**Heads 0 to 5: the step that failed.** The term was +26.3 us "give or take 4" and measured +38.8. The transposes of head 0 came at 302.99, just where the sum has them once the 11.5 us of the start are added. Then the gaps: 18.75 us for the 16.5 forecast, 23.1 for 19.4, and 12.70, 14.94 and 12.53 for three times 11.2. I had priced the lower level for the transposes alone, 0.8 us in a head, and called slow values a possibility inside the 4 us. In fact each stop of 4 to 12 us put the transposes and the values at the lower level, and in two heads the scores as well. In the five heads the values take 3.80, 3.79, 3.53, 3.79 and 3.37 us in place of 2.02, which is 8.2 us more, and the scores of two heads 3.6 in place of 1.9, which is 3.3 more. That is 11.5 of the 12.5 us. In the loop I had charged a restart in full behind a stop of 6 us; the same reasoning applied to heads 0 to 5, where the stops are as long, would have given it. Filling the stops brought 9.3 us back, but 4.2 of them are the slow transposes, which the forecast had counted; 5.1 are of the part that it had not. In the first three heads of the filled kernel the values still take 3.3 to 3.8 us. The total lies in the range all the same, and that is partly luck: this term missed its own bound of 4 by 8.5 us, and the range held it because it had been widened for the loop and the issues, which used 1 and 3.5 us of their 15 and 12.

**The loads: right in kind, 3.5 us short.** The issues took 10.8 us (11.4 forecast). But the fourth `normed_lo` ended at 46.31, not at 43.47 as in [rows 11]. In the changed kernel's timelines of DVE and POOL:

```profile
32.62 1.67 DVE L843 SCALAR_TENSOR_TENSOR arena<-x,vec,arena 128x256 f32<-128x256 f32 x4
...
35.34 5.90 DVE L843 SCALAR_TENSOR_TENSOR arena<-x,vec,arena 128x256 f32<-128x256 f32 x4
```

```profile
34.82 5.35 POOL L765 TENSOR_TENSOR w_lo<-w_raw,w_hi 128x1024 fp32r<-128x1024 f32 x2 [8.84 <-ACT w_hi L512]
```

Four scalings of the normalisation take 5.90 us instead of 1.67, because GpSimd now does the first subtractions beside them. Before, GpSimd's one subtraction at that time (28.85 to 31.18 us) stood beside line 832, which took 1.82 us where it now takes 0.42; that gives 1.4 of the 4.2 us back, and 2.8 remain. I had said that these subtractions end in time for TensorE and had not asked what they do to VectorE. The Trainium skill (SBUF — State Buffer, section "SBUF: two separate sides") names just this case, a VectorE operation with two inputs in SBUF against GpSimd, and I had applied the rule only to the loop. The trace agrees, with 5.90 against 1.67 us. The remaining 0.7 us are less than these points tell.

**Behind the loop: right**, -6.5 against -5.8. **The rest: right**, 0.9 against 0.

☆ ☆ ☆ ☆

* [Try it] Copy out the entries. Leave every line exactly as it is.

* [Answer box]
**Heads 0 to 5: the step that failed.** The term was +26.3 us "give or take 4" and measured +38.8. The transposes of head 0 came at 302.99, just where the sum has them once the 11.5 us of the start are added. Then the gaps: 18.75 us for the 16.5 forecast, 23.1 for 19.4, and 12.70, 14.94 and 12.53 for three times 11.2. I had priced the lower level for the transposes alone, 0.8 us in a head, and called slow values a possibility inside the 4 us. In fact each stop of 4 to 12 us put the transposes and the values at the lower level, and in two heads the scores as well. In the five heads the values take 3.80, 3.79, 3.53, 3.79 and 3.37 us in place of 2.02, which is 8.2 us more, and the scores of two heads 3.6 in place of 1.9, which is 3.3 more. That is 11.5 of the 12.5 us. In the loop I had charged a restart in full behind a stop of 6 us; the same reasoning applied to heads 0 to 5, where the stops are as long, would have given it. Filling the stops brought 9.3 us back, but 4.2 of them are the slow transposes, which the forecast had counted; 5.1 are of the part that it had not. In the first three heads of the filled kernel the values still take 3.3 to 3.8 us. The total lies in the range all the same, and that is partly luck: this term missed its own bound of 4 by 8.5 us, and the range held it because it had been widened for the loop and the issues, which used 1 and 3.5 us of their 15 and 12.

**The loads: right in kind, 3.5 us short.** The issues took 10.8 us (11.4 forecast). But the fourth `normed_lo` ended at 46.31, not at 43.47 as in [rows 11]. In the changed kernel's timelines of DVE and POOL:

```profile
32.62 1.67 DVE L843 SCALAR_TENSOR_TENSOR arena<-x,vec,arena 128x256 f32<-128x256 f32 x4
...
35.34 5.90 DVE L843 SCALAR_TENSOR_TENSOR arena<-x,vec,arena 128x256 f32<-128x256 f32 x4
```

```profile
34.82 5.35 POOL L765 TENSOR_TENSOR w_lo<-w_raw,w_hi 128x1024 fp32r<-128x1024 f32 x2 [8.84 <-ACT w_hi L512]
```

Four scalings of the normalisation take 5.90 us instead of 1.67, because GpSimd now does the first subtractions beside them. Before, GpSimd's one subtraction at that time (28.85 to 31.18 us) stood beside line 832, which took 1.82 us where it now takes 0.42; that gives 1.4 of the 4.2 us back, and 2.8 remain. I had said that these subtractions end in time for TensorE and had not asked what they do to VectorE. The Trainium skill (SBUF — State Buffer, section "SBUF: two separate sides") names just this case, a VectorE operation with two inputs in SBUF against GpSimd, and I had applied the rule only to the loop. The trace agrees, with 5.90 against 1.67 us. The remaining 0.7 us are less than these points tell.

**Behind the loop: right**, -6.5 against -5.8. **The rest: right**, 0.9 against 0.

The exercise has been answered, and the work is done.